Data excerpts section start
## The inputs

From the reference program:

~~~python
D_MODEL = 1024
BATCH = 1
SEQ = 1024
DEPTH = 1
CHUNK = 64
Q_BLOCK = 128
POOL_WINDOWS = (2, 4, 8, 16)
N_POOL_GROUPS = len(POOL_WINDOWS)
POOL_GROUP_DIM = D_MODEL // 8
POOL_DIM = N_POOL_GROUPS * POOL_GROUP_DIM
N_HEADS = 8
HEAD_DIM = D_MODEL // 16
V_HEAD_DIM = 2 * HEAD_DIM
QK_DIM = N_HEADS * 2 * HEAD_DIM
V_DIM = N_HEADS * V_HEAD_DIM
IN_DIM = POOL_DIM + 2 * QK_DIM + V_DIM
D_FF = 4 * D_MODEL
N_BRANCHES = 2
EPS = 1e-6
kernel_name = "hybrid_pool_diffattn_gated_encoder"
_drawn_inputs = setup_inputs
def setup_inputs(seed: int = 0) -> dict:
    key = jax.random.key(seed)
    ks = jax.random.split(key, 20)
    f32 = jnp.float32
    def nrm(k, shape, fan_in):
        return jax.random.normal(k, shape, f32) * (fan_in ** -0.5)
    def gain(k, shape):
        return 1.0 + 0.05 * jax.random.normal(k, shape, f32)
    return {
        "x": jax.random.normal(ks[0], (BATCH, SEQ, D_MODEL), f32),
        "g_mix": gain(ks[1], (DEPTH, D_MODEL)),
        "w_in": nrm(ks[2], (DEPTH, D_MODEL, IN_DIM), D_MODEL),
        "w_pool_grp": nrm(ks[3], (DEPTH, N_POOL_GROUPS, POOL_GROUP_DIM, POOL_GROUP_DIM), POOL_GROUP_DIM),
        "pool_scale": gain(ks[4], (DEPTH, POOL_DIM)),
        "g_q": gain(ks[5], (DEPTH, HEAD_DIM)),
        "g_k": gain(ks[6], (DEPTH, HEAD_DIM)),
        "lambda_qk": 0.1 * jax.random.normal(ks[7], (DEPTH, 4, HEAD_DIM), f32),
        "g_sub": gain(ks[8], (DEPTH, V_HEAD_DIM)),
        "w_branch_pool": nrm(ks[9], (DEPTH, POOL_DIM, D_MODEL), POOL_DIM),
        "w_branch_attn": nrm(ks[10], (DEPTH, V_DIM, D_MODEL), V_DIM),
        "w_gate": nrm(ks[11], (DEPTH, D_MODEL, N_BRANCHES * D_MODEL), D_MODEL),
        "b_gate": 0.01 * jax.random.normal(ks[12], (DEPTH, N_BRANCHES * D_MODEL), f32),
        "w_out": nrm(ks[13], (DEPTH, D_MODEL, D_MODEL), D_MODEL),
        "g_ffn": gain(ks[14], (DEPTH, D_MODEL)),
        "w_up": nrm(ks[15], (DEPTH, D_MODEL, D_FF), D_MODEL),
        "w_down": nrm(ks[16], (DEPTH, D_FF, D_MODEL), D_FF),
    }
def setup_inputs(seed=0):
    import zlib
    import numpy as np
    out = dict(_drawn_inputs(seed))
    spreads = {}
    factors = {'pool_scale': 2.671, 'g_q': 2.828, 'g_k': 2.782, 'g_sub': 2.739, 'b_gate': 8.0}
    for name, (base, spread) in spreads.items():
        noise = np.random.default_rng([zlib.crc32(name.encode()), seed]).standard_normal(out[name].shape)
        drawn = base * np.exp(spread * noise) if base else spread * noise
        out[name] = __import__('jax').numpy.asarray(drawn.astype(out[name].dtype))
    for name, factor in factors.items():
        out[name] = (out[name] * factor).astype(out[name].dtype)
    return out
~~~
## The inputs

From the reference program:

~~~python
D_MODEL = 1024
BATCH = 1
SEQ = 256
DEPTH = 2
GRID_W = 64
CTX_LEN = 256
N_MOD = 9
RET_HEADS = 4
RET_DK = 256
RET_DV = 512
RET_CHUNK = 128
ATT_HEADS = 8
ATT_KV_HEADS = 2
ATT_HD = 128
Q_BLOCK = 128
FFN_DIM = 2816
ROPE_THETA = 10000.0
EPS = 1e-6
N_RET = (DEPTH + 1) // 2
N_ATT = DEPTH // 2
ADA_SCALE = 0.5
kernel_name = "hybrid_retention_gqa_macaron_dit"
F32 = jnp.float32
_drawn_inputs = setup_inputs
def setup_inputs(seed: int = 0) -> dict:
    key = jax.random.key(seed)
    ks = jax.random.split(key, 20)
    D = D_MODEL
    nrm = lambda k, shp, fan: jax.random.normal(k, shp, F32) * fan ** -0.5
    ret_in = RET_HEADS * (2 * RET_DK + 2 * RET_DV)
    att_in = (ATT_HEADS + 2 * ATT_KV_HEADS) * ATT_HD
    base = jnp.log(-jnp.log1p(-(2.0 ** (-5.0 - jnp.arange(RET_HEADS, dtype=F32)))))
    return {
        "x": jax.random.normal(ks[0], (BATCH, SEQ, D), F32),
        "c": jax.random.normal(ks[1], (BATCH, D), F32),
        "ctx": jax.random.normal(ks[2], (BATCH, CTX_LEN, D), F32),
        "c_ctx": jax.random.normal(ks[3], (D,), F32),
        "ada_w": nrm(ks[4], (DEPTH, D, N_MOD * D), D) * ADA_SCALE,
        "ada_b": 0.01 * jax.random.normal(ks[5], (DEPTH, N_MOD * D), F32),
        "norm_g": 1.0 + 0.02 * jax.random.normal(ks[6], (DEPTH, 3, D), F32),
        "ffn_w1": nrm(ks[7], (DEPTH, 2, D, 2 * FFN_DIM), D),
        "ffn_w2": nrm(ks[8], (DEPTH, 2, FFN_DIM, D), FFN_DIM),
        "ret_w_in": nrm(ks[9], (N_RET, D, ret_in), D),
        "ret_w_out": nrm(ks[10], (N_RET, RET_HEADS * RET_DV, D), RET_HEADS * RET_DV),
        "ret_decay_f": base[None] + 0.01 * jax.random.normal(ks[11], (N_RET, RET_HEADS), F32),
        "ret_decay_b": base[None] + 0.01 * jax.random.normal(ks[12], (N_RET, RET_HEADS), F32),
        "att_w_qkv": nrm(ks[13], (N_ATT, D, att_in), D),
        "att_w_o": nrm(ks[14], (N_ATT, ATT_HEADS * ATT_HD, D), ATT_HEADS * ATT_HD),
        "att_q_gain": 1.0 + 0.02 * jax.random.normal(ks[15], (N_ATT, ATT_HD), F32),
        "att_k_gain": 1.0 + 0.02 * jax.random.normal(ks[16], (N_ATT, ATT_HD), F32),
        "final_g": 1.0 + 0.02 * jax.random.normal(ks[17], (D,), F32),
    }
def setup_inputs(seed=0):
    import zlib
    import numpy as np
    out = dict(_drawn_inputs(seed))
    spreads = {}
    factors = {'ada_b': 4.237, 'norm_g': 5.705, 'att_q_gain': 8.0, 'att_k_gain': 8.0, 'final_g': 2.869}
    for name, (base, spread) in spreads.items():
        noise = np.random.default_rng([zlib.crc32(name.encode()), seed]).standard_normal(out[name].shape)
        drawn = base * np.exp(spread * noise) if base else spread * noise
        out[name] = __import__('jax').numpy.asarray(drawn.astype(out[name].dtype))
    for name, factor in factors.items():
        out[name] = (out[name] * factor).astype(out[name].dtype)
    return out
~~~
Data excerpts section end
Task item →
What is needed is the full listing, reproduced exactly.

Written reply →
## The inputs

From the reference program:

~~~python
D_MODEL = 1024
BATCH = 1
SEQ = 1024
DEPTH = 1
CHUNK = 64
Q_BLOCK = 128
POOL_WINDOWS = (2, 4, 8, 16)
N_POOL_GROUPS = len(POOL_WINDOWS)
POOL_GROUP_DIM = D_MODEL // 8
POOL_DIM = N_POOL_GROUPS * POOL_GROUP_DIM
N_HEADS = 8
HEAD_DIM = D_MODEL // 16
V_HEAD_DIM = 2 * HEAD_DIM
QK_DIM = N_HEADS * 2 * HEAD_DIM
V_DIM = N_HEADS * V_HEAD_DIM
IN_DIM = POOL_DIM + 2 * QK_DIM + V_DIM
D_FF = 4 * D_MODEL
N_BRANCHES = 2
EPS = 1e-6
kernel_name = "hybrid_pool_diffattn_gated_encoder"
_drawn_inputs = setup_inputs
def setup_inputs(seed: int = 0) -> dict:
    key = jax.random.key(seed)
    ks = jax.random.split(key, 20)
    f32 = jnp.float32
    def nrm(k, shape, fan_in):
        return jax.random.normal(k, shape, f32) * (fan_in ** -0.5)
    def gain(k, shape):
        return 1.0 + 0.05 * jax.random.normal(k, shape, f32)
    return {
        "x": jax.random.normal(ks[0], (BATCH, SEQ, D_MODEL), f32),
        "g_mix": gain(ks[1], (DEPTH, D_MODEL)),
        "w_in": nrm(ks[2], (DEPTH, D_MODEL, IN_DIM), D_MODEL),
        "w_pool_grp": nrm(ks[3], (DEPTH, N_POOL_GROUPS, POOL_GROUP_DIM, POOL_GROUP_DIM), POOL_GROUP_DIM),
        "pool_scale": gain(ks[4], (DEPTH, POOL_DIM)),
        "g_q": gain(ks[5], (DEPTH, HEAD_DIM)),
        "g_k": gain(ks[6], (DEPTH, HEAD_DIM)),
        "lambda_qk": 0.1 * jax.random.normal(ks[7], (DEPTH, 4, HEAD_DIM), f32),
        "g_sub": gain(ks[8], (DEPTH, V_HEAD_DIM)),
        "w_branch_pool": nrm(ks[9], (DEPTH, POOL_DIM, D_MODEL), POOL_DIM),
        "w_branch_attn": nrm(ks[10], (DEPTH, V_DIM, D_MODEL), V_DIM),
        "w_gate": nrm(ks[11], (DEPTH, D_MODEL, N_BRANCHES * D_MODEL), D_MODEL),
        "b_gate": 0.01 * jax.random.normal(ks[12], (DEPTH, N_BRANCHES * D_MODEL), f32),
        "w_out": nrm(ks[13], (DEPTH, D_MODEL, D_MODEL), D_MODEL),
        "g_ffn": gain(ks[14], (DEPTH, D_MODEL)),
        "w_up": nrm(ks[15], (DEPTH, D_MODEL, D_FF), D_MODEL),
        "w_down": nrm(ks[16], (DEPTH, D_FF, D_MODEL), D_FF),
    }
def setup_inputs(seed=0):
    import zlib
    import numpy as np
    out = dict(_drawn_inputs(seed))
    spreads = {}
    factors = {'pool_scale': 2.671, 'g_q': 2.828, 'g_k': 2.782, 'g_sub': 2.739, 'b_gate': 8.0}
    for name, (base, spread) in spreads.items():
        noise = np.random.default_rng([zlib.crc32(name.encode()), seed]).standard_normal(out[name].shape)
        drawn = base * np.exp(spread * noise) if base else spread * noise
        out[name] = __import__('jax').numpy.asarray(drawn.astype(out[name].dtype))
    for name, factor in factors.items():
        out[name] = (out[name] * factor).astype(out[name].dtype)
    return out
~~~
## The inputs

From the reference program:

~~~python
D_MODEL = 1024
BATCH = 1
SEQ = 256
DEPTH = 2
GRID_W = 64
CTX_LEN = 256
N_MOD = 9
RET_HEADS = 4
RET_DK = 256
RET_DV = 512
RET_CHUNK = 128
ATT_HEADS = 8
ATT_KV_HEADS = 2
ATT_HD = 128
Q_BLOCK = 128
FFN_DIM = 2816
ROPE_THETA = 10000.0
EPS = 1e-6
N_RET = (DEPTH + 1) // 2
N_ATT = DEPTH // 2
ADA_SCALE = 0.5
kernel_name = "hybrid_retention_gqa_macaron_dit"
F32 = jnp.float32
_drawn_inputs = setup_inputs
def setup_inputs(seed: int = 0) -> dict:
    key = jax.random.key(seed)
    ks = jax.random.split(key, 20)
    D = D_MODEL
    nrm = lambda k, shp, fan: jax.random.normal(k, shp, F32) * fan ** -0.5
    ret_in = RET_HEADS * (2 * RET_DK + 2 * RET_DV)
    att_in = (ATT_HEADS + 2 * ATT_KV_HEADS) * ATT_HD
    base = jnp.log(-jnp.log1p(-(2.0 ** (-5.0 - jnp.arange(RET_HEADS, dtype=F32)))))
    return {
        "x": jax.random.normal(ks[0], (BATCH, SEQ, D), F32),
        "c": jax.random.normal(ks[1], (BATCH, D), F32),
        "ctx": jax.random.normal(ks[2], (BATCH, CTX_LEN, D), F32),
        "c_ctx": jax.random.normal(ks[3], (D,), F32),
        "ada_w": nrm(ks[4], (DEPTH, D, N_MOD * D), D) * ADA_SCALE,
        "ada_b": 0.01 * jax.random.normal(ks[5], (DEPTH, N_MOD * D), F32),
        "norm_g": 1.0 + 0.02 * jax.random.normal(ks[6], (DEPTH, 3, D), F32),
        "ffn_w1": nrm(ks[7], (DEPTH, 2, D, 2 * FFN_DIM), D),
        "ffn_w2": nrm(ks[8], (DEPTH, 2, FFN_DIM, D), FFN_DIM),
        "ret_w_in": nrm(ks[9], (N_RET, D, ret_in), D),
        "ret_w_out": nrm(ks[10], (N_RET, RET_HEADS * RET_DV, D), RET_HEADS * RET_DV),
        "ret_decay_f": base[None] + 0.01 * jax.random.normal(ks[11], (N_RET, RET_HEADS), F32),
        "ret_decay_b": base[None] + 0.01 * jax.random.normal(ks[12], (N_RET, RET_HEADS), F32),
        "att_w_qkv": nrm(ks[13], (N_ATT, D, att_in), D),
        "att_w_o": nrm(ks[14], (N_ATT, ATT_HEADS * ATT_HD, D), ATT_HEADS * ATT_HD),
        "att_q_gain": 1.0 + 0.02 * jax.random.normal(ks[15], (N_ATT, ATT_HD), F32),
        "att_k_gain": 1.0 + 0.02 * jax.random.normal(ks[16], (N_ATT, ATT_HD), F32),
        "final_g": 1.0 + 0.02 * jax.random.normal(ks[17], (D,), F32),
    }
def setup_inputs(seed=0):
    import zlib
    import numpy as np
    out = dict(_drawn_inputs(seed))
    spreads = {}
    factors = {'ada_b': 4.237, 'norm_g': 5.705, 'att_q_gain': 8.0, 'att_k_gain': 8.0, 'final_g': 2.869}
    for name, (base, spread) in spreads.items():
        noise = np.random.default_rng([zlib.crc32(name.encode()), seed]).standard_normal(out[name].shape)
        drawn = base * np.exp(spread * noise) if base else spread * noise
        out[name] = __import__('jax').numpy.asarray(drawn.astype(out[name].dtype))
    for name, factor in factors.items():
        out[name] = (out[name] * factor).astype(out[name].dtype)
    return out
~~~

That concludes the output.